What you need to do: Copy every line that contains the string "DMAs" from the entries below.

[Stored data]
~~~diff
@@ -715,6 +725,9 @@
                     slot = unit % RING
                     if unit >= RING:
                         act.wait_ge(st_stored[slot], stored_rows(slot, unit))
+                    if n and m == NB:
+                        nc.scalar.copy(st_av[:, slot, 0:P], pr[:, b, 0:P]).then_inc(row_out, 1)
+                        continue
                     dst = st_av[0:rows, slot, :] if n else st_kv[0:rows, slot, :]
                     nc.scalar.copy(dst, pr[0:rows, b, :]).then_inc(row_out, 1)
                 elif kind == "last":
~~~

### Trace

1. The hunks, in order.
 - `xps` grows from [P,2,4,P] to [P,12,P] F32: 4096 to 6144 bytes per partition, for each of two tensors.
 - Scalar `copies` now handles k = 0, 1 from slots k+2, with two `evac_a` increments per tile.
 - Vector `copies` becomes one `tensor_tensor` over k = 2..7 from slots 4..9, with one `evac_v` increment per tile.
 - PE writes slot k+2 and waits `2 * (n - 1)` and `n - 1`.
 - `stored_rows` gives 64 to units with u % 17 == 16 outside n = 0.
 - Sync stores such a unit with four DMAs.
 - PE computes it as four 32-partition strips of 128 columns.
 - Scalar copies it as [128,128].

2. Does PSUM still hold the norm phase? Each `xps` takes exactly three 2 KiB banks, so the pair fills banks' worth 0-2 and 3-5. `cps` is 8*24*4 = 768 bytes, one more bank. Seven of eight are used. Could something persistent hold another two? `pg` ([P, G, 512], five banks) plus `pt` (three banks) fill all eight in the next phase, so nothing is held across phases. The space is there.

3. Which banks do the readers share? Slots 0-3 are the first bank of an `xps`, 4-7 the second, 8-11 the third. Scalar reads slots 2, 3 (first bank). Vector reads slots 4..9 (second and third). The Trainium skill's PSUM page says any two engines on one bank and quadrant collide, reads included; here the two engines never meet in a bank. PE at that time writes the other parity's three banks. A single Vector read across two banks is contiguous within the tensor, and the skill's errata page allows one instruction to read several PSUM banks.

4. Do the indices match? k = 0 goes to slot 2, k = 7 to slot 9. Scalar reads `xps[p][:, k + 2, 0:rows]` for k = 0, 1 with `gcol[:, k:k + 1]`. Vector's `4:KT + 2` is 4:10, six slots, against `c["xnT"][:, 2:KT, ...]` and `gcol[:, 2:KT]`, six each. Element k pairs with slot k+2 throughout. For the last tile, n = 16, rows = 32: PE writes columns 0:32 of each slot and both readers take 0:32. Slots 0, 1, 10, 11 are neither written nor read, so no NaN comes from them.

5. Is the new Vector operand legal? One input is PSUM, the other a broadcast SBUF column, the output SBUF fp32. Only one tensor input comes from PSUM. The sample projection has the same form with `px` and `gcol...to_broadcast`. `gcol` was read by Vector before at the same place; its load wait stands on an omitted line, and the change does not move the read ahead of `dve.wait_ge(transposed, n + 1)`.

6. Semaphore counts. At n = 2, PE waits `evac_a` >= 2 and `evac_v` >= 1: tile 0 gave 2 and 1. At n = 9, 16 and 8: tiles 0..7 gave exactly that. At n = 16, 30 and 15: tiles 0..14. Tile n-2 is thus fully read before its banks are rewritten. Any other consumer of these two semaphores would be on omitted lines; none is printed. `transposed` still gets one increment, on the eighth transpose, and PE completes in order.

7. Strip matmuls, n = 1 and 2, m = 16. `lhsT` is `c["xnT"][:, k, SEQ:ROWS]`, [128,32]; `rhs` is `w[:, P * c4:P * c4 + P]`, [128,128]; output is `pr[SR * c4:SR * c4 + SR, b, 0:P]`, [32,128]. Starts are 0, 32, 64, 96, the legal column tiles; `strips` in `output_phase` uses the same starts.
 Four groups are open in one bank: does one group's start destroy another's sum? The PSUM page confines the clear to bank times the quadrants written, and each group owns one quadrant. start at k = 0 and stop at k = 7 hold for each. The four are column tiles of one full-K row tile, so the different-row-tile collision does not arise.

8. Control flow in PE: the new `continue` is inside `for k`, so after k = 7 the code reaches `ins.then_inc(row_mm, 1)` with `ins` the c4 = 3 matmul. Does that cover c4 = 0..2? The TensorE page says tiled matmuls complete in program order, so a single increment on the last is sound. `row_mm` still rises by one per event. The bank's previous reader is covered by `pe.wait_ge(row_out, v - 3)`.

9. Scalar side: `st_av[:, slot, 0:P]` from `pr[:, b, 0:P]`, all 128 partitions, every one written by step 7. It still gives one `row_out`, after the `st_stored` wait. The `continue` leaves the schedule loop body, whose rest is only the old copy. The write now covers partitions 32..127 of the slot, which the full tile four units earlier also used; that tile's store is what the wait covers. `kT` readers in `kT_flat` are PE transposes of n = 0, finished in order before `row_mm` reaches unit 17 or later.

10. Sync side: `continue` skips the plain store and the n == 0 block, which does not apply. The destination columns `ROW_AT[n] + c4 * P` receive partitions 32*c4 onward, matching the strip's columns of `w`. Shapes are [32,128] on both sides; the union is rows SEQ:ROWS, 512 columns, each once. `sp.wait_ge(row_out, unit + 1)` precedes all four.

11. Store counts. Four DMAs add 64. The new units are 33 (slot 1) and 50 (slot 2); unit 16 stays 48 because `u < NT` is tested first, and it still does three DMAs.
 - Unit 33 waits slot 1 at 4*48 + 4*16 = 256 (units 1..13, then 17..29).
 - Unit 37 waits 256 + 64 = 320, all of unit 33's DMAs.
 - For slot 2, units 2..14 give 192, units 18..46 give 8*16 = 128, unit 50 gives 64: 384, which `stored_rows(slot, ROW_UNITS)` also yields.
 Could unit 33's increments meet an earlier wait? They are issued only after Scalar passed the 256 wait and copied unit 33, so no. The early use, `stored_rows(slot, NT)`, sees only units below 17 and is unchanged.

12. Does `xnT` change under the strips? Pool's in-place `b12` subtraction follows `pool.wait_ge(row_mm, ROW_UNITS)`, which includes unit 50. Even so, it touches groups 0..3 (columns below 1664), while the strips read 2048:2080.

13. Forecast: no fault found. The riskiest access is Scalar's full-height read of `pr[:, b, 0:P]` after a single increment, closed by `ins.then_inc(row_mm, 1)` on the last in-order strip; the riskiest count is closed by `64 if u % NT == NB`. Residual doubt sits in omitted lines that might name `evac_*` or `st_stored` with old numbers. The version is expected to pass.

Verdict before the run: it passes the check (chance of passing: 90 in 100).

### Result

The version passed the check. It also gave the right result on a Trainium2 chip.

Result:
 - Sync stores such a unit with four DMAs.
11. Store counts. Four DMAs add 64. The new units are 33 (slot 1) and 50 (slot 2); unit 16 stays 48 because `u < NT` is tested first, and it still does three DMAs.
 - Unit 37 waits 256 + 64 = 320, all of unit 33's DMAs.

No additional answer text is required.